• [Task goal]: Could you write the entries out again, exactly as they appear?

[Stored data]
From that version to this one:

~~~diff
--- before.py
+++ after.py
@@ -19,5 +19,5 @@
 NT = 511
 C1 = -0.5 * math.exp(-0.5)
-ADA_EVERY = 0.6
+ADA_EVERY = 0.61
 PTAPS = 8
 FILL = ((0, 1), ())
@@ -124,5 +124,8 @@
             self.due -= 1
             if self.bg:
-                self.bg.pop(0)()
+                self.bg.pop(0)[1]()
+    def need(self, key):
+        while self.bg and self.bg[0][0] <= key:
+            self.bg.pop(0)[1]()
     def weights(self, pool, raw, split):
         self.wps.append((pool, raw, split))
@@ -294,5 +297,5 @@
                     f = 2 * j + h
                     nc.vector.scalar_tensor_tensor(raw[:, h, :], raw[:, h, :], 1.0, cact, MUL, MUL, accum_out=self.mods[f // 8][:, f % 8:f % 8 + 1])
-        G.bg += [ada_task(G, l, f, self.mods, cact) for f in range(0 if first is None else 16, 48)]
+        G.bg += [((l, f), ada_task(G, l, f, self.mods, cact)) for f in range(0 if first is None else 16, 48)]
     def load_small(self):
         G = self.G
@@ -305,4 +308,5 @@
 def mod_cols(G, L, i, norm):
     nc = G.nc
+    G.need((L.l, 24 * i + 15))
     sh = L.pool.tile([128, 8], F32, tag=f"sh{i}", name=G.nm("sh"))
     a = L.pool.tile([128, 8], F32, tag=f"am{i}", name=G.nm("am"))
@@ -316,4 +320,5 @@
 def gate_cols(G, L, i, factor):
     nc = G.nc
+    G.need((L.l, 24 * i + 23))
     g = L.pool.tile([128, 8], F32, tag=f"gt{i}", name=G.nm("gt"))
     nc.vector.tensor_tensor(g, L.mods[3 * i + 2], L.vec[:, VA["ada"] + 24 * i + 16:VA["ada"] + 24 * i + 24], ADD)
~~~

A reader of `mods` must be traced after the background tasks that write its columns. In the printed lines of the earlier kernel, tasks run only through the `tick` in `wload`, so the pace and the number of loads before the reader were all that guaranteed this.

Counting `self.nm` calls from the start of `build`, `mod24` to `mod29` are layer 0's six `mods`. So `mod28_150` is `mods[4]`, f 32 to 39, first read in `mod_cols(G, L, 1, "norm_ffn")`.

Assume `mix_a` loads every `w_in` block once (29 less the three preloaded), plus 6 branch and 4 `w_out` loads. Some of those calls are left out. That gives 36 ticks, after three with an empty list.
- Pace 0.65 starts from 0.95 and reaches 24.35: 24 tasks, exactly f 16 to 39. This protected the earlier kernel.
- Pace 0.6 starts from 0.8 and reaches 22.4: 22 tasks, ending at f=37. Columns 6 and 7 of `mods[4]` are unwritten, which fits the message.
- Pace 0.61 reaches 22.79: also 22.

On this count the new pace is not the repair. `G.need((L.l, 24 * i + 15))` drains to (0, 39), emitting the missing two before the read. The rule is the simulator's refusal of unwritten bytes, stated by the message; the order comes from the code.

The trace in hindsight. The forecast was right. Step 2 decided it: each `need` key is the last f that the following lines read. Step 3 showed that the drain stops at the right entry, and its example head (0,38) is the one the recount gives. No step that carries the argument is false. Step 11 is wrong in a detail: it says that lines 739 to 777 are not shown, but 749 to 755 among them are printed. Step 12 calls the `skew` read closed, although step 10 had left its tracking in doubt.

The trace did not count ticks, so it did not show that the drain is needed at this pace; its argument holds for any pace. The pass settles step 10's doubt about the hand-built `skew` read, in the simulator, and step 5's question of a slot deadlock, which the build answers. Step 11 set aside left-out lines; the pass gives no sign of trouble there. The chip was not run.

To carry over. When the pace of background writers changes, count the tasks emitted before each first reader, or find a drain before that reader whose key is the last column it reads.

• [Answer for this exercise]:
From that version to this one:

~~~diff
--- before.py
+++ after.py
@@ -19,5 +19,5 @@
 NT = 511
 C1 = -0.5 * math.exp(-0.5)
-ADA_EVERY = 0.6
+ADA_EVERY = 0.61
 PTAPS = 8
 FILL = ((0, 1), ())
@@ -124,5 +124,8 @@
             self.due -= 1
             if self.bg:
-                self.bg.pop(0)()
+                self.bg.pop(0)[1]()
+    def need(self, key):
+        while self.bg and self.bg[0][0] <= key:
+            self.bg.pop(0)[1]()
     def weights(self, pool, raw, split):
         self.wps.append((pool, raw, split))
@@ -294,5 +297,5 @@
                     f = 2 * j + h
                     nc.vector.scalar_tensor_tensor(raw[:, h, :], raw[:, h, :], 1.0, cact, MUL, MUL, accum_out=self.mods[f // 8][:, f % 8:f % 8 + 1])
-        G.bg += [ada_task(G, l, f, self.mods, cact) for f in range(0 if first is None else 16, 48)]
+        G.bg += [((l, f), ada_task(G, l, f, self.mods, cact)) for f in range(0 if first is None else 16, 48)]
     def load_small(self):
         G = self.G
@@ -305,4 +308,5 @@
 def mod_cols(G, L, i, norm):
     nc = G.nc
+    G.need((L.l, 24 * i + 15))
     sh = L.pool.tile([128, 8], F32, tag=f"sh{i}", name=G.nm("sh"))
     a = L.pool.tile([128, 8], F32, tag=f"am{i}", name=G.nm("am"))
@@ -316,4 +320,5 @@
 def gate_cols(G, L, i, factor):
     nc = G.nc
+    G.need((L.l, 24 * i + 23))
     g = L.pool.tile([128, 8], F32, tag=f"gt{i}", name=G.nm("gt"))
     nc.vector.tensor_tensor(g, L.mods[3 * i + 2], L.vec[:, VA["ada"] + 24 * i + 16:VA["ada"] + 24 * i + 24], ADD)
~~~

A reader of `mods` must be traced after the background tasks that write its columns. In the printed lines of the earlier kernel, tasks run only through the `tick` in `wload`, so the pace and the number of loads before the reader were all that guaranteed this.

Counting `self.nm` calls from the start of `build`, `mod24` to `mod29` are layer 0's six `mods`. So `mod28_150` is `mods[4]`, f 32 to 39, first read in `mod_cols(G, L, 1, "norm_ffn")`.

Assume `mix_a` loads every `w_in` block once (29 less the three preloaded), plus 6 branch and 4 `w_out` loads. Some of those calls are left out. That gives 36 ticks, after three with an empty list.
- Pace 0.65 starts from 0.95 and reaches 24.35: 24 tasks, exactly f 16 to 39. This protected the earlier kernel.
- Pace 0.6 starts from 0.8 and reaches 22.4: 22 tasks, ending at f=37. Columns 6 and 7 of `mods[4]` are unwritten, which fits the message.
- Pace 0.61 reaches 22.79: also 22.

On this count the new pace is not the repair. `G.need((L.l, 24 * i + 15))` drains to (0, 39), emitting the missing two before the read. The rule is the simulator's refusal of unwritten bytes, stated by the message; the order comes from the code.

The trace in hindsight. The forecast was right. Step 2 decided it: each `need` key is the last f that the following lines read. Step 3 showed that the drain stops at the right entry, and its example head (0,38) is the one the recount gives. No step that carries the argument is false. Step 11 is wrong in a detail: it says that lines 739 to 777 are not shown, but 749 to 755 among them are printed. Step 12 calls the `skew` read closed, although step 10 had left its tracking in doubt.

The trace did not count ticks, so it did not show that the drain is needed at this pace; its argument holds for any pace. The pass settles step 10's doubt about the hand-built `skew` read, in the simulator, and step 5's question of a slot deadlock, which the build answers. Step 11 set aside left-out lines; the pass gives no sign of trouble there. The chip was not run.

To carry over. When the pace of background writers changes, count the tasks emitted before each first reader, or find a drain before that reader whose key is the last column it reads.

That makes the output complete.